*Description of the task*
Every line containing "target" should be identified and copied from the data below.

** Opening Data extracts block **

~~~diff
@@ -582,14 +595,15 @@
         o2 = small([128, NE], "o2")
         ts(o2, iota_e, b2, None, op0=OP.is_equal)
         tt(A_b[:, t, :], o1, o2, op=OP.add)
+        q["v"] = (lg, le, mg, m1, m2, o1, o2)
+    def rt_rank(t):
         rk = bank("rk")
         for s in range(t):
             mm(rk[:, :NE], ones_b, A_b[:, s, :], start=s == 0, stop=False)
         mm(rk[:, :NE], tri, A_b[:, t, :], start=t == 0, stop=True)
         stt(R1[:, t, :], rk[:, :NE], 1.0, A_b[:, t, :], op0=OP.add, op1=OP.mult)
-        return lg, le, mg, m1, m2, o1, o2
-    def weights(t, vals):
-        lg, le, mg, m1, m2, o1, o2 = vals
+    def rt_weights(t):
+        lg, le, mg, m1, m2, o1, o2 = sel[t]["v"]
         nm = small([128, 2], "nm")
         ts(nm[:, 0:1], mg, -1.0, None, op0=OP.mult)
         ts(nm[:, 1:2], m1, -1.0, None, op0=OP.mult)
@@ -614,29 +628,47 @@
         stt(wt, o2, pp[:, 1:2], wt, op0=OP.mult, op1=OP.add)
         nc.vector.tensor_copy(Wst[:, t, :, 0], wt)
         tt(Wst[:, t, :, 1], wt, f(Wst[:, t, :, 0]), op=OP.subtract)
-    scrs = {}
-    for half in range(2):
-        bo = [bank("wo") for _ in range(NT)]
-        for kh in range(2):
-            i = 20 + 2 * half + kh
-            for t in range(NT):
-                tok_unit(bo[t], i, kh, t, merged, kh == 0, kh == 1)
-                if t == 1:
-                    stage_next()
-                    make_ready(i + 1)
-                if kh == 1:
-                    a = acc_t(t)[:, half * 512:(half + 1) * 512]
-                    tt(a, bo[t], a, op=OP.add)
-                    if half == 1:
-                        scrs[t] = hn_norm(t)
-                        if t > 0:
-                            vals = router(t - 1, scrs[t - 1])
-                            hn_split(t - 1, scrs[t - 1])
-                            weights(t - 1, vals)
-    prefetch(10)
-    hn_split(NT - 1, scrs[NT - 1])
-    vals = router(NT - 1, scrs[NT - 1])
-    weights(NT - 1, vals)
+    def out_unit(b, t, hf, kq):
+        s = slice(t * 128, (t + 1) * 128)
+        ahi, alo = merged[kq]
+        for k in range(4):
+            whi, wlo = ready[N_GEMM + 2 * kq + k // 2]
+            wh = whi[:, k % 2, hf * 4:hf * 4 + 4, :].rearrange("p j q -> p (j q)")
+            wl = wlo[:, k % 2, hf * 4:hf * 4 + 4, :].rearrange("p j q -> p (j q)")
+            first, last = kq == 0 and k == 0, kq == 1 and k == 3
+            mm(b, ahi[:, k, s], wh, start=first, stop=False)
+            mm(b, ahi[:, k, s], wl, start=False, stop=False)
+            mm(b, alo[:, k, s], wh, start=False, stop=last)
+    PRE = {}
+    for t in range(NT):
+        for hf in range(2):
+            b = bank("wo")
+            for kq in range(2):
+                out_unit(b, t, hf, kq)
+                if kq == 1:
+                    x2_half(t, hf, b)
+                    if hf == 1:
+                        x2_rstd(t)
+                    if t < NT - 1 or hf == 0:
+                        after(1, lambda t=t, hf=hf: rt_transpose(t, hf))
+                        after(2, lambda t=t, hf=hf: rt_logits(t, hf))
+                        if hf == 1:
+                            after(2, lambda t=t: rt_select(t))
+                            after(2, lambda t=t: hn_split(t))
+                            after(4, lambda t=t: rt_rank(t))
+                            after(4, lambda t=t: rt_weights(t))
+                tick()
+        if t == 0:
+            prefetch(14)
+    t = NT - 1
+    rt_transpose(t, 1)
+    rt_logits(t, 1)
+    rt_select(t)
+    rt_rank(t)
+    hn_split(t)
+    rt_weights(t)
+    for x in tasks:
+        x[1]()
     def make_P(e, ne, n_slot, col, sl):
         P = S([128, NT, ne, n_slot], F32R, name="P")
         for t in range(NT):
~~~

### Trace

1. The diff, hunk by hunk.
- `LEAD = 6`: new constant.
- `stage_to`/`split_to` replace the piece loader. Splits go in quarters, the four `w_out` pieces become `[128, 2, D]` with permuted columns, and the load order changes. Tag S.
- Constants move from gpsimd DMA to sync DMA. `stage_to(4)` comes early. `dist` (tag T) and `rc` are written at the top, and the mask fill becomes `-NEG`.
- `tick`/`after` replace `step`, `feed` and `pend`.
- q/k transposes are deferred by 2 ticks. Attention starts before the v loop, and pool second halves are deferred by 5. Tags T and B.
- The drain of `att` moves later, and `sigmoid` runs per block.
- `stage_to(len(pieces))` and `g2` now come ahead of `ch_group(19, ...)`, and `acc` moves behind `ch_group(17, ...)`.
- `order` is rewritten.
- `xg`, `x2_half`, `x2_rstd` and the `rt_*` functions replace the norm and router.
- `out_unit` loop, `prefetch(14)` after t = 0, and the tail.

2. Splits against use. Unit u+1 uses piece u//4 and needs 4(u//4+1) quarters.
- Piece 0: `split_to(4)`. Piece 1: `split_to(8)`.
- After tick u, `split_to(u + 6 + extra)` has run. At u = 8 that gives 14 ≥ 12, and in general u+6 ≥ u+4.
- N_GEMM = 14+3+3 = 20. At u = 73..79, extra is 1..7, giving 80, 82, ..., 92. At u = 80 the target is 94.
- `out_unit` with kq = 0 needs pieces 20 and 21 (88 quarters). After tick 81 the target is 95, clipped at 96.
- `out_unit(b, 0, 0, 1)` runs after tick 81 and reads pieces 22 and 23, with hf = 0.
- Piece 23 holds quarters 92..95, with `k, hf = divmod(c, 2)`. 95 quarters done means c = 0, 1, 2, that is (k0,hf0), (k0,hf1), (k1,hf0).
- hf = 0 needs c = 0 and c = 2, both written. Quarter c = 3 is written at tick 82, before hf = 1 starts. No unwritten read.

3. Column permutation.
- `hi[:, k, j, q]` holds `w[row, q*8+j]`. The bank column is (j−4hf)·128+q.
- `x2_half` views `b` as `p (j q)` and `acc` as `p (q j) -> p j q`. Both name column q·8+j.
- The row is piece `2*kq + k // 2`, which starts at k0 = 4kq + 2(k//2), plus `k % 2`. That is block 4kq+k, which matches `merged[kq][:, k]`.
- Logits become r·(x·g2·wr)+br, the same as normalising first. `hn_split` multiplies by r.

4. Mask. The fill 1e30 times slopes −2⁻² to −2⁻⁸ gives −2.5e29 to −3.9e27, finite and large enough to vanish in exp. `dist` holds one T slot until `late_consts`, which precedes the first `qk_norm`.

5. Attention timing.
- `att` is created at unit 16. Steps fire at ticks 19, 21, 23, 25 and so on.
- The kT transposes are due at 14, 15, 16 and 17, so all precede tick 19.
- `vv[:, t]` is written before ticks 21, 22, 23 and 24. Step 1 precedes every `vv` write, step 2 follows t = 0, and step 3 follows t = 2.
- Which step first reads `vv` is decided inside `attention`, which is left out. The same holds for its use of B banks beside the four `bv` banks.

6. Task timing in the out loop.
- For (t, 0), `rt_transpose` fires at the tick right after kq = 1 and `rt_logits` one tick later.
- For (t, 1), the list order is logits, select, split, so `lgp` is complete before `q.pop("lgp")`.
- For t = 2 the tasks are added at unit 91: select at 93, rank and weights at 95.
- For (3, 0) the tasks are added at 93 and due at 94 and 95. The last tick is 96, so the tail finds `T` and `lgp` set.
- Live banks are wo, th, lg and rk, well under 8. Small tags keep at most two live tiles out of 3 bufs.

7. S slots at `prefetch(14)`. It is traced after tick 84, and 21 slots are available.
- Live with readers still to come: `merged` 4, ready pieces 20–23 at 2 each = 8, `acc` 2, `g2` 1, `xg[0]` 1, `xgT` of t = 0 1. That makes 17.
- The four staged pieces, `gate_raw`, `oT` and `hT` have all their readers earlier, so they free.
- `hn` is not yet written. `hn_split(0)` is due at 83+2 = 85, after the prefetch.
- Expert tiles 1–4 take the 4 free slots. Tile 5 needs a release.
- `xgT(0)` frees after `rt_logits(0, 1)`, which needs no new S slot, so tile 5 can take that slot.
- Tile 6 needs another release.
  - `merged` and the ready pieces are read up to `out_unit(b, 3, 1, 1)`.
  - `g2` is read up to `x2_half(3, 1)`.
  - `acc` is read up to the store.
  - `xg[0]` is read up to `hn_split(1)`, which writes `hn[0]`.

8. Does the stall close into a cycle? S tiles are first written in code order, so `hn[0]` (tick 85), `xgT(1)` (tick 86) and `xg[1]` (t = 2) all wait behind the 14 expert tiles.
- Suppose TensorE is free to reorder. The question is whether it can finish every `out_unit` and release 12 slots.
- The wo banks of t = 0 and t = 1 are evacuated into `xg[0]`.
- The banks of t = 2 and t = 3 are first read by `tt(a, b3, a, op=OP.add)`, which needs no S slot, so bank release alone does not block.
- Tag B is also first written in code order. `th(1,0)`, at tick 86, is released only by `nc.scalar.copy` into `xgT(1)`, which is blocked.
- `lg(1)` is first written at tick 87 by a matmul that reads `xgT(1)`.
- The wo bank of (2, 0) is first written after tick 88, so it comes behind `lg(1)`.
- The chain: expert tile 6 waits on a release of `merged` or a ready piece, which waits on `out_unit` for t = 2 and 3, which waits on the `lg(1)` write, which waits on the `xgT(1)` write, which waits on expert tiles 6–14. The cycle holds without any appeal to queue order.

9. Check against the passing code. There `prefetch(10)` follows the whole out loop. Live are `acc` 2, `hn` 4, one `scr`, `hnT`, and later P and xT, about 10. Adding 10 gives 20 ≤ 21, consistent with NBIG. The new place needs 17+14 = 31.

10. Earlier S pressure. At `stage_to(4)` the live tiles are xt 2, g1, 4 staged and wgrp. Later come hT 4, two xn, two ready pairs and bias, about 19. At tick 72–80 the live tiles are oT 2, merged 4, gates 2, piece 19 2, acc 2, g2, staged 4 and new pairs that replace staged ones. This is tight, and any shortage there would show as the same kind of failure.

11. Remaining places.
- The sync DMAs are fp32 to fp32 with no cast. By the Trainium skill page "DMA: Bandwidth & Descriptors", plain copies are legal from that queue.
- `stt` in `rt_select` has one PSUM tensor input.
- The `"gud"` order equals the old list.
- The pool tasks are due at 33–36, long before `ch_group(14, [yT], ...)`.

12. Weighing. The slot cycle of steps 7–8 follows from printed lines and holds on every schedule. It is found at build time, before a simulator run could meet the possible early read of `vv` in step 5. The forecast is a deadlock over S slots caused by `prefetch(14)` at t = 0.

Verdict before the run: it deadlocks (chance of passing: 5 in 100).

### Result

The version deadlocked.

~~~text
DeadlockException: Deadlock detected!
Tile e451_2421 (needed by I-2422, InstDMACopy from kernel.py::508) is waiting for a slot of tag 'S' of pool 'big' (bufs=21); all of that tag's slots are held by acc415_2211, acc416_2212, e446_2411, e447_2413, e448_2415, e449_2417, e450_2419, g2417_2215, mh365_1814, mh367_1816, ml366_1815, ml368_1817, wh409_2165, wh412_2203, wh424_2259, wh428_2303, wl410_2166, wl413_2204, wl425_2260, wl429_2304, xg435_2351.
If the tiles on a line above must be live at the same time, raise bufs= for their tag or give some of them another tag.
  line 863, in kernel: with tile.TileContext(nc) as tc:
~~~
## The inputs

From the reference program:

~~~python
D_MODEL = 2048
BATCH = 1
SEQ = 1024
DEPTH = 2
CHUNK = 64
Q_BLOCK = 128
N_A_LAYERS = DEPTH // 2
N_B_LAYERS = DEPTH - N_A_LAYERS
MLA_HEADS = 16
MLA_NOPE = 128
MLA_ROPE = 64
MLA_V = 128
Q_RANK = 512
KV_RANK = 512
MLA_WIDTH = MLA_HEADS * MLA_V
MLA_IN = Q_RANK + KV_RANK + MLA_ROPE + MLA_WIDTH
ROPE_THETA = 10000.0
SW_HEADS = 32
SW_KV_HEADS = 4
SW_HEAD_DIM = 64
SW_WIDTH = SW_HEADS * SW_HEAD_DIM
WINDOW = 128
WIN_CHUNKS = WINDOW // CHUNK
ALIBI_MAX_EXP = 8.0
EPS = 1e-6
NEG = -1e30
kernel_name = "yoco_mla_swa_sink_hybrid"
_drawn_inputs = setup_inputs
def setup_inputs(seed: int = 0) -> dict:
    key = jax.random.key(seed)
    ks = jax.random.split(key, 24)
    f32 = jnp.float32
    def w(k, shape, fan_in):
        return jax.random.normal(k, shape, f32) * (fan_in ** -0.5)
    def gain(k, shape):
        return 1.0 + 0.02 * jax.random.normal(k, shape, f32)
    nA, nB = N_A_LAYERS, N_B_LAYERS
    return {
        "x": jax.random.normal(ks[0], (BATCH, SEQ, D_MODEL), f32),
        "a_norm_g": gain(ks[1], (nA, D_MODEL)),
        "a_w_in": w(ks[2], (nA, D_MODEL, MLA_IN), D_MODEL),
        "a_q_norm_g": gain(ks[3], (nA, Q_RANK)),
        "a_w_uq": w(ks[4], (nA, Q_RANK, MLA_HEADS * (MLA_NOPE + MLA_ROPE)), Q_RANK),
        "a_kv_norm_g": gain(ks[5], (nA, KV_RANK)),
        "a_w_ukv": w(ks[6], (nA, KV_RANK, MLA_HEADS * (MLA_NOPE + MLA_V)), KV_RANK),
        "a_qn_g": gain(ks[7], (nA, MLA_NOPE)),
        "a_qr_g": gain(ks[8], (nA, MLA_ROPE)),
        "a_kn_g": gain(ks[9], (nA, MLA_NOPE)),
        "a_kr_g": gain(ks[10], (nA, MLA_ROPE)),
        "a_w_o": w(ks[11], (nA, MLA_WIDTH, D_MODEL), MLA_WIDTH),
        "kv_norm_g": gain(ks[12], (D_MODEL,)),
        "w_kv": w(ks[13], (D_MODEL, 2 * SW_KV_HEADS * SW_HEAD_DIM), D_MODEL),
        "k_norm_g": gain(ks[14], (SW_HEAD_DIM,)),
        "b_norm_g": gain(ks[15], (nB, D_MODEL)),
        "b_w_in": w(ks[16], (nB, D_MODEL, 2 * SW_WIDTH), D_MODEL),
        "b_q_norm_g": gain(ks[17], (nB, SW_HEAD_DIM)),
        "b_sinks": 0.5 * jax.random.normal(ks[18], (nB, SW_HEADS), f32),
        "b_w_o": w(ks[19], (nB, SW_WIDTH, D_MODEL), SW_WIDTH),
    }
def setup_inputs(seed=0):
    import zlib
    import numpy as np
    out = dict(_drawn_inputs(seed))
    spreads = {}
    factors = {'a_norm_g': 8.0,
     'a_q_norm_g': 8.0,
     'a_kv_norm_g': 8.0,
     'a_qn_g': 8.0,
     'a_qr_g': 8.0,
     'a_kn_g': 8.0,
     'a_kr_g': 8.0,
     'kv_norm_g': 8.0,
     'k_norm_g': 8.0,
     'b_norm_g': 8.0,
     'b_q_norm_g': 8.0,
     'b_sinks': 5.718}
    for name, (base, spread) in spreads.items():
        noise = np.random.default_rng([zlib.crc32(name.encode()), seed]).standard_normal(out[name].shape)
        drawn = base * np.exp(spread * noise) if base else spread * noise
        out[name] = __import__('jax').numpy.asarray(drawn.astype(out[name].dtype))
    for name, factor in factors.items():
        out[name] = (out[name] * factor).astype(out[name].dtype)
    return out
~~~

** Closing Data extracts block **

*Answer to this exercise*
- N_GEMM = 14+3+3 = 20. At u = 73..79, extra is 1..7, giving 80, 82, ..., 92. At u = 80 the target is 94.
- `out_unit` with kq = 0 needs pieces 20 and 21 (88 quarters). After tick 81 the target is 95, clipped at 96.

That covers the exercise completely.